[Records from a data collection]
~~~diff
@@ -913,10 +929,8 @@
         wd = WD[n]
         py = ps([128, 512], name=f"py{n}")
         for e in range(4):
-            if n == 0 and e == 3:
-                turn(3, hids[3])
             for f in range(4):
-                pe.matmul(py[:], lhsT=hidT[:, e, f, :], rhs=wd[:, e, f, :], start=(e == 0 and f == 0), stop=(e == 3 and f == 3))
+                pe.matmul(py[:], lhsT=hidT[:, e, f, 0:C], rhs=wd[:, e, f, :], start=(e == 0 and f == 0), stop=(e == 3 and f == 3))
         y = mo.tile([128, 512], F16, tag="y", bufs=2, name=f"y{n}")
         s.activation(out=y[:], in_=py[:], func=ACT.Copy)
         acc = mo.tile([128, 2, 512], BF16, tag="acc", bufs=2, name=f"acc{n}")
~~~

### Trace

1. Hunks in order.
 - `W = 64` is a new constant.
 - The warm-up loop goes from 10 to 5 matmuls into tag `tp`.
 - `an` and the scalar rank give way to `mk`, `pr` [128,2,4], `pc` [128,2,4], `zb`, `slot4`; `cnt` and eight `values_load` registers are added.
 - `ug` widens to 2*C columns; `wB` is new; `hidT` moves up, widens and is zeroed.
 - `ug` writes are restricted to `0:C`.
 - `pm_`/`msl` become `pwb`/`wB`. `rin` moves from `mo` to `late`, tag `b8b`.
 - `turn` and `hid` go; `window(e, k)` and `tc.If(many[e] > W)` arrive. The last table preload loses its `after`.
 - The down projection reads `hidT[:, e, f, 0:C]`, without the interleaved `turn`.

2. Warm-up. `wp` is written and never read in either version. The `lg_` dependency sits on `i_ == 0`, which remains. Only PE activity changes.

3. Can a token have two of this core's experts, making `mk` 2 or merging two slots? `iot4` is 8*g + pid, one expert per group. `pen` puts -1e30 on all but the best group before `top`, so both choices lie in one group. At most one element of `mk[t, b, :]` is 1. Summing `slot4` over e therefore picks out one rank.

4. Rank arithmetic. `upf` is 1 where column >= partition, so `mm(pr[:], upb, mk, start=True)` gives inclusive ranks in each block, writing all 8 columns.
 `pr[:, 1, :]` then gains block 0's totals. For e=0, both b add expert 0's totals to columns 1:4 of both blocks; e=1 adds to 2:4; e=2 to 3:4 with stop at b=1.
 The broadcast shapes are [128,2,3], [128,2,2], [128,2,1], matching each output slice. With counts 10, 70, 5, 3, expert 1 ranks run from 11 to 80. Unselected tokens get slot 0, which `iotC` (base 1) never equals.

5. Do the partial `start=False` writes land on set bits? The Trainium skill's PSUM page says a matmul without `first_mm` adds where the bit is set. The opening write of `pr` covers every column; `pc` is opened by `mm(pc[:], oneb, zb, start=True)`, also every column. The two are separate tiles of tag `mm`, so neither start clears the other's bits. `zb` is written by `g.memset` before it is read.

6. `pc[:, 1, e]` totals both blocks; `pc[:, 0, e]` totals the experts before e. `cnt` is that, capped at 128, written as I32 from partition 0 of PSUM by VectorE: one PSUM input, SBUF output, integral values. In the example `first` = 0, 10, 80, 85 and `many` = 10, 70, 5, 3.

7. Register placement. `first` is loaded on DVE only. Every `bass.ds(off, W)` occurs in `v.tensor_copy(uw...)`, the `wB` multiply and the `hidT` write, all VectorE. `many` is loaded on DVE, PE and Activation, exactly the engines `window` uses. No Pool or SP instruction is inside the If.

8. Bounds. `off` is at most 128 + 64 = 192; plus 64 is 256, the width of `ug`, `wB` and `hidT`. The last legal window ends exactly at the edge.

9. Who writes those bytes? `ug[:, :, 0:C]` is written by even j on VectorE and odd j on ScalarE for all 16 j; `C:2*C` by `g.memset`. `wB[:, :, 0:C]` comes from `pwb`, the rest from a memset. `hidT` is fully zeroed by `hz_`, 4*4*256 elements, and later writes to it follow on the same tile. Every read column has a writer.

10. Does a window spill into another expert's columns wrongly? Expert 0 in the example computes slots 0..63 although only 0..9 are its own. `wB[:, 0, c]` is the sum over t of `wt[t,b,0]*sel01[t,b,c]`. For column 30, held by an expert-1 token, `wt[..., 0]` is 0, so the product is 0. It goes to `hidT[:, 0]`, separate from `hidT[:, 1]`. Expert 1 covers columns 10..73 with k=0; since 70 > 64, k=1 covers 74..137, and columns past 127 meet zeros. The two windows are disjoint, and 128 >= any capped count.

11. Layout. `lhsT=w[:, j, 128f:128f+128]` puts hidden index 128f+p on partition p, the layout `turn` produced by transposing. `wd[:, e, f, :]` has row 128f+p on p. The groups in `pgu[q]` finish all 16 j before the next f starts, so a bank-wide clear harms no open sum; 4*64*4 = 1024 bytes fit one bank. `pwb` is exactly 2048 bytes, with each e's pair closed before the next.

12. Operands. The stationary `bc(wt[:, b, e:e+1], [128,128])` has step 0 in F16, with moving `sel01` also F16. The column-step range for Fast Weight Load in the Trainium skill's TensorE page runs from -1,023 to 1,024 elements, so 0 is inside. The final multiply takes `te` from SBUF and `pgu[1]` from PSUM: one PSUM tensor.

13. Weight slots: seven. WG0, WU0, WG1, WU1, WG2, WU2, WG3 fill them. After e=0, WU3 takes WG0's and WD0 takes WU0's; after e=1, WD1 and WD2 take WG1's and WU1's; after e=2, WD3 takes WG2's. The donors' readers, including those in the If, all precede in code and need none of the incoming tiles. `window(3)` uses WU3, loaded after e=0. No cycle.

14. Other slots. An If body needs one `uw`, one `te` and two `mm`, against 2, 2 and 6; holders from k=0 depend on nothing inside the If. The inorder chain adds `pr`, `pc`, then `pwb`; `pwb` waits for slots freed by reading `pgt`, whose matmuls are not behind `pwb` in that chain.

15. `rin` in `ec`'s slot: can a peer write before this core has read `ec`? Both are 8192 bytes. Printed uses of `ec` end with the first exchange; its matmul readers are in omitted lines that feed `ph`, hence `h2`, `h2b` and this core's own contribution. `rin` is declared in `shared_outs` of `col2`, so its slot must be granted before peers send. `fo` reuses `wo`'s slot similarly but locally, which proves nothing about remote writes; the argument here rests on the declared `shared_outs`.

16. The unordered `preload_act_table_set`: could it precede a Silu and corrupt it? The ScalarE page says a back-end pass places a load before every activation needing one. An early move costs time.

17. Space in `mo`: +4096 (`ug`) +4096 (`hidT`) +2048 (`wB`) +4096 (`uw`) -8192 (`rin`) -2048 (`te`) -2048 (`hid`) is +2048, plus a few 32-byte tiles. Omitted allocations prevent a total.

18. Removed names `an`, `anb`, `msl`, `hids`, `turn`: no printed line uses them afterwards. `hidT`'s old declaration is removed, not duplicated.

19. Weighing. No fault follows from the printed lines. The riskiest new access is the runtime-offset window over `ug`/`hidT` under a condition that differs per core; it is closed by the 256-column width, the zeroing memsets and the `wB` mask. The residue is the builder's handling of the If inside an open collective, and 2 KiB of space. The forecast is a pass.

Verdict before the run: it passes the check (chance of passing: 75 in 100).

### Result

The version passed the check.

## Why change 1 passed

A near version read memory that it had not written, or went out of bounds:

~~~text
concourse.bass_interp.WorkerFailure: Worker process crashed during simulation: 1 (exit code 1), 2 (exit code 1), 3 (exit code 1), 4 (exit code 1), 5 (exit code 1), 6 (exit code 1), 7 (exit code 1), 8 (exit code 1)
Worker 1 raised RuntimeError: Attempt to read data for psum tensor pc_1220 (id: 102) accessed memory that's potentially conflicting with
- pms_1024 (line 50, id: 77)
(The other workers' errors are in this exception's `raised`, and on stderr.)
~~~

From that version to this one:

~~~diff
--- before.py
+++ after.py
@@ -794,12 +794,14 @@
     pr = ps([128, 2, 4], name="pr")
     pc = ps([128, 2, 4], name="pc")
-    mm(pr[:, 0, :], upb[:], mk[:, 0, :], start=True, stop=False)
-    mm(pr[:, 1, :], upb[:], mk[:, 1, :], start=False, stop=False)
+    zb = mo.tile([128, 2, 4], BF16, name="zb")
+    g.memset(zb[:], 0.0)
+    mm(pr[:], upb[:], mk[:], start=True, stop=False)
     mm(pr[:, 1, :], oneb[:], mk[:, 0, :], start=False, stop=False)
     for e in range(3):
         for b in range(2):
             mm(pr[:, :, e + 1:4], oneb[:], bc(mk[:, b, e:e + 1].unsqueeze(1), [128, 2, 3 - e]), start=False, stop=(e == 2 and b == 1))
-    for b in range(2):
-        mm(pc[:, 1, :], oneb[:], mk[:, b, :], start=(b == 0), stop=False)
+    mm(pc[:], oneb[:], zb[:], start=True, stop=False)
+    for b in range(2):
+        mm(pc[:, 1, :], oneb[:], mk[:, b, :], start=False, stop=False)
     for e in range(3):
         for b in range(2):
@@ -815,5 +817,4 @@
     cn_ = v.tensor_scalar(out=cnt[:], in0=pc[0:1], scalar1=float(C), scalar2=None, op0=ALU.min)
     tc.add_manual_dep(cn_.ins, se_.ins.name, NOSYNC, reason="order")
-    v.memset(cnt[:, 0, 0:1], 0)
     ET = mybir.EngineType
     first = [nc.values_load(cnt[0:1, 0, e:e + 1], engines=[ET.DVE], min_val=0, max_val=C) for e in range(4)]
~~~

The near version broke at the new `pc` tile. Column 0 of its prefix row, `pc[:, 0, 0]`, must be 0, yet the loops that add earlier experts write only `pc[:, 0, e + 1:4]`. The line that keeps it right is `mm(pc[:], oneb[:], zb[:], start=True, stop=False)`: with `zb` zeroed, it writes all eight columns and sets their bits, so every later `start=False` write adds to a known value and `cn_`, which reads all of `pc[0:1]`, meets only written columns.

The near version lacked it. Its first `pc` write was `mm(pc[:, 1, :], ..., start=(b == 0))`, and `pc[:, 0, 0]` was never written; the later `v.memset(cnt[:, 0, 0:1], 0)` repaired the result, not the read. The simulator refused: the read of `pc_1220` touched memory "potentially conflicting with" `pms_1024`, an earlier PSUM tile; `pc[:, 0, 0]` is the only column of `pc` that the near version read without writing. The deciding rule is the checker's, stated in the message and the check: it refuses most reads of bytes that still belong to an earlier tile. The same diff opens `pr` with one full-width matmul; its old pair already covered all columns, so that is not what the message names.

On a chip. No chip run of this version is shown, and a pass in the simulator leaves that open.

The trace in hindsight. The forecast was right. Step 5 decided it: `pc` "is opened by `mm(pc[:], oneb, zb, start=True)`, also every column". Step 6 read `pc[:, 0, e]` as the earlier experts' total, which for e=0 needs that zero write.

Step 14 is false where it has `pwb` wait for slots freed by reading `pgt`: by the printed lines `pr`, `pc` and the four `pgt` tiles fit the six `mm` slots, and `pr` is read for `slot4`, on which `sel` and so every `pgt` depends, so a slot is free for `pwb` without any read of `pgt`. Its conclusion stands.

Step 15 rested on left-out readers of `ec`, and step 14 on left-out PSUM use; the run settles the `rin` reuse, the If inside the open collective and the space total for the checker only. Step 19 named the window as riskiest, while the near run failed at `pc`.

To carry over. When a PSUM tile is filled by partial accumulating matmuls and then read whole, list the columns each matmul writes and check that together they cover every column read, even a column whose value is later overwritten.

*TASK ITEM*
Looking at the records above, which lines contain "ScalarE"? Copy those lines.

*RESPONSE BELOW*
9. Who writes those bytes? `ug[:, :, 0:C]` is written by even j on VectorE and odd j on ScalarE for all 16 j; `C:2*C` by `g.memset`. `wB[:, :, 0:C]` comes from `pwb`, the rest from a memset. `hidT` is fully zeroed by `hz_`, 4*4*256 elements, and later writes to it follow on the same tile. Every read column has a writer.
16. The unordered `preload_act_table_set`: could it precede a Silu and corrupt it? The ScalarE page says a back-end pass places a load before every activation needing one. An early move costs time.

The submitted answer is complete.